Goal of the exercise: Produce a word-for-word copy of the data below.

Information given:
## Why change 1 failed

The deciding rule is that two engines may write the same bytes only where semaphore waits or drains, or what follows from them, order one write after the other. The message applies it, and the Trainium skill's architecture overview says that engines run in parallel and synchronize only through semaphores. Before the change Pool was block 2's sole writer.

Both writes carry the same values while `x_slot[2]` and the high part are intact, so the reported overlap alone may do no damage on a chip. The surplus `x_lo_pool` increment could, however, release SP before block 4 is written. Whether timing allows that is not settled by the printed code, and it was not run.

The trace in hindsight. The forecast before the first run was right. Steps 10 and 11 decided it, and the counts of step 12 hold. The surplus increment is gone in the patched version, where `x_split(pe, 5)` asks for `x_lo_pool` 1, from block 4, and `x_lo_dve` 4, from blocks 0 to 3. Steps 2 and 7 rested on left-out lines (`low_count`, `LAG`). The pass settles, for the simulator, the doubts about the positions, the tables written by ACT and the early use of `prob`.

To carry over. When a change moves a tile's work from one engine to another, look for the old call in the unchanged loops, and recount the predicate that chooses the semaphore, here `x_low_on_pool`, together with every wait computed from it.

Response for this exercise:
## Why change 1 failed

The deciding rule is that two engines may write the same bytes only where semaphore waits or drains, or what follows from them, order one write after the other. The message applies it, and the Trainium skill's architecture overview says that engines run in parallel and synchronize only through semaphores. Before the change Pool was block 2's sole writer.

Both writes carry the same values while `x_slot[2]` and the high part are intact, so the reported overlap alone may do no damage on a chip. The surplus `x_lo_pool` increment could, however, release SP before block 4 is written. Whether timing allows that is not settled by the printed code, and it was not run.

The trace in hindsight. The forecast before the first run was right. Steps 10 and 11 decided it, and the counts of step 12 hold. The surplus increment is gone in the patched version, where `x_split(pe, 5)` asks for `x_lo_pool` 1, from block 4, and `x_lo_dve` 4, from blocks 0 to 3. Steps 2 and 7 rested on left-out lines (`low_count`, `LAG`). The pass settles, for the simulator, the doubts about the positions, the tables written by ACT and the early use of `prob`.

To carry over. When a change moves a tile's work from one engine to another, look for the old call in the unchanged loops, and recount the predicate that chooses the semaphore, here `x_low_on_pool`, together with every wait computed from it.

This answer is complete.